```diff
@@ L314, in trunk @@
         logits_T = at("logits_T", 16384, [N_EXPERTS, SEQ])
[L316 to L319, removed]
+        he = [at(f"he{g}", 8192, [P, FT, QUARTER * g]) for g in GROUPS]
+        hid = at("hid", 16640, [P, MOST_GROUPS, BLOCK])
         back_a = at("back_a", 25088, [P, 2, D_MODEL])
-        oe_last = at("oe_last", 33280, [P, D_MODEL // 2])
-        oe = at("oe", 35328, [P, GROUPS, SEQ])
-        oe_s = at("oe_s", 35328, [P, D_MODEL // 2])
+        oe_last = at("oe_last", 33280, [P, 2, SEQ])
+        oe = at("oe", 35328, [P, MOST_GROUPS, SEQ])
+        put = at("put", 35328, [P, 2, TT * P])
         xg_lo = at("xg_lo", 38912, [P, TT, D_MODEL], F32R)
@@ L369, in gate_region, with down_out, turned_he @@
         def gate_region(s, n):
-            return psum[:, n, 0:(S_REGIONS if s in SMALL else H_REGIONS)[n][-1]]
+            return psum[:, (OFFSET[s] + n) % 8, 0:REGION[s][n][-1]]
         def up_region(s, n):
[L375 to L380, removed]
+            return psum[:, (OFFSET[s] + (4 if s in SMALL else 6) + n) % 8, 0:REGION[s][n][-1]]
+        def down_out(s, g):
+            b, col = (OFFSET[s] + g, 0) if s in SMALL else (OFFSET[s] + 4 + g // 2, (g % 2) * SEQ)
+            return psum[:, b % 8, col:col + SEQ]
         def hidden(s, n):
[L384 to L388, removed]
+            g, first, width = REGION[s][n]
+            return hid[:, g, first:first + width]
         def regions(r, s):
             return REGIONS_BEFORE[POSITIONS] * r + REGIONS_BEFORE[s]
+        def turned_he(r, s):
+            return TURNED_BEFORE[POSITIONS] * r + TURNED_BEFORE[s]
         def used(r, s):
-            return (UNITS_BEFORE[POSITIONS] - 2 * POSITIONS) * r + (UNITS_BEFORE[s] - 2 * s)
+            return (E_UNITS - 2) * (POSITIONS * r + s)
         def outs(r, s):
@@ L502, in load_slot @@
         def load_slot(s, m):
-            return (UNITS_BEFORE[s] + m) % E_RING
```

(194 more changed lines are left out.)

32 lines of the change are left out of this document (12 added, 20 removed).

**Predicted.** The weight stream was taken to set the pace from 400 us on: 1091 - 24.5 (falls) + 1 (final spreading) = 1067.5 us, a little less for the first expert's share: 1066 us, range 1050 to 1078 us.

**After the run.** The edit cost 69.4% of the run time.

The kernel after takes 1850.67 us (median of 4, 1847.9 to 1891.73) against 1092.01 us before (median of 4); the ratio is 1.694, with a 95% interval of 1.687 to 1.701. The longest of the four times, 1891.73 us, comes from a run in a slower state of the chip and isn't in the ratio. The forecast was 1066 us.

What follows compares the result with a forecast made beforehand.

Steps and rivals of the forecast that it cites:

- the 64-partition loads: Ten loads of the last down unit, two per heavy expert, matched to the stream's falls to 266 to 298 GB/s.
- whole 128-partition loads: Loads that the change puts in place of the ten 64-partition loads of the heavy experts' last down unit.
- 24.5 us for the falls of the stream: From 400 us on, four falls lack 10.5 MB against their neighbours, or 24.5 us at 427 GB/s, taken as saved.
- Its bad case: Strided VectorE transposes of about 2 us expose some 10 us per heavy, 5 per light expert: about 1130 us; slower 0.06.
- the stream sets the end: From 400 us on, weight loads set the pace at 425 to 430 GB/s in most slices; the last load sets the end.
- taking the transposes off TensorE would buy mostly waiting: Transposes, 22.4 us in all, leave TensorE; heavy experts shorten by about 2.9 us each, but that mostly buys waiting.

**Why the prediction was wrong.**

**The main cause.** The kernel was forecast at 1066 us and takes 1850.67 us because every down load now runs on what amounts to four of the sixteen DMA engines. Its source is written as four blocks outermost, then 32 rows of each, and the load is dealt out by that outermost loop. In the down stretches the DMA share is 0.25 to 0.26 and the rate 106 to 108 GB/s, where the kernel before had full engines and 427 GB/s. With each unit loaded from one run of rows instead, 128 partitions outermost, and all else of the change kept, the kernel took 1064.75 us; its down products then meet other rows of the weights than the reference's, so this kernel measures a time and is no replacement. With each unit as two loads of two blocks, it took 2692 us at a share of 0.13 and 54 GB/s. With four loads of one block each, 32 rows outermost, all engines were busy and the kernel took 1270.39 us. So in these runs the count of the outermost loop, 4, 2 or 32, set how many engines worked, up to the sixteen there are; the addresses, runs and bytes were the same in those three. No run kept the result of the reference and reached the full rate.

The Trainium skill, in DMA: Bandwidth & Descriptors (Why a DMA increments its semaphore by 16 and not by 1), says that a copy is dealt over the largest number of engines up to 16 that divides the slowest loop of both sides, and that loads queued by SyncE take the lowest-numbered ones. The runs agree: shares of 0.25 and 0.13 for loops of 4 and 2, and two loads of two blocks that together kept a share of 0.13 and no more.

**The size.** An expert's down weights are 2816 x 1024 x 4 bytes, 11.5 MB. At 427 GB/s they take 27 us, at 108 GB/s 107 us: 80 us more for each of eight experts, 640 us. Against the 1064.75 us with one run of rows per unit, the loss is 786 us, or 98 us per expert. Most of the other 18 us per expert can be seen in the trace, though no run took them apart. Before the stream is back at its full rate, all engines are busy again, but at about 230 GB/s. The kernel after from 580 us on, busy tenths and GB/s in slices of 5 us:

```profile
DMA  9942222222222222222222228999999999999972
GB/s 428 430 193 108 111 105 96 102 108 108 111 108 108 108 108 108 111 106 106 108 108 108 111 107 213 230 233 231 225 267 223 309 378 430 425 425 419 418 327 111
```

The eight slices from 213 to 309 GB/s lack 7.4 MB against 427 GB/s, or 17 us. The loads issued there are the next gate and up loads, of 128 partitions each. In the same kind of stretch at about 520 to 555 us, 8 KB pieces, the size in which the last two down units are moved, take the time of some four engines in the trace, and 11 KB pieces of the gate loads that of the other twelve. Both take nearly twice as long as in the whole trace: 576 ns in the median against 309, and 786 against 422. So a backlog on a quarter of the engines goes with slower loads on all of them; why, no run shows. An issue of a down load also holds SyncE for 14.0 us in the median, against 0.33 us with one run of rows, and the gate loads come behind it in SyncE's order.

------------

_WHAT IS BEING ASKED_
Please output the lines of the listing above that fall in the stretch from the one with "What follows compares" through the one with "- Its bad case: Strided", exactly and only those.

_TASK OUTPUT_
What follows compares the result with a forecast made beforehand.

Steps and rivals of the forecast that it cites:

- the 64-partition loads: Ten loads of the last down unit, two per heavy expert, matched to the stream's falls to 266 to 298 GB/s.
- whole 128-partition loads: Loads that the change puts in place of the ten 64-partition loads of the heavy experts' last down unit.
- 24.5 us for the falls of the stream: From 400 us on, four falls lack 10.5 MB against their neighbours, or 24.5 us at 427 GB/s, taken as saved.
- Its bad case: Strided VectorE transposes of about 2 us expose some 10 us per heavy, 5 per light expert: about 1130 us; slower 0.06.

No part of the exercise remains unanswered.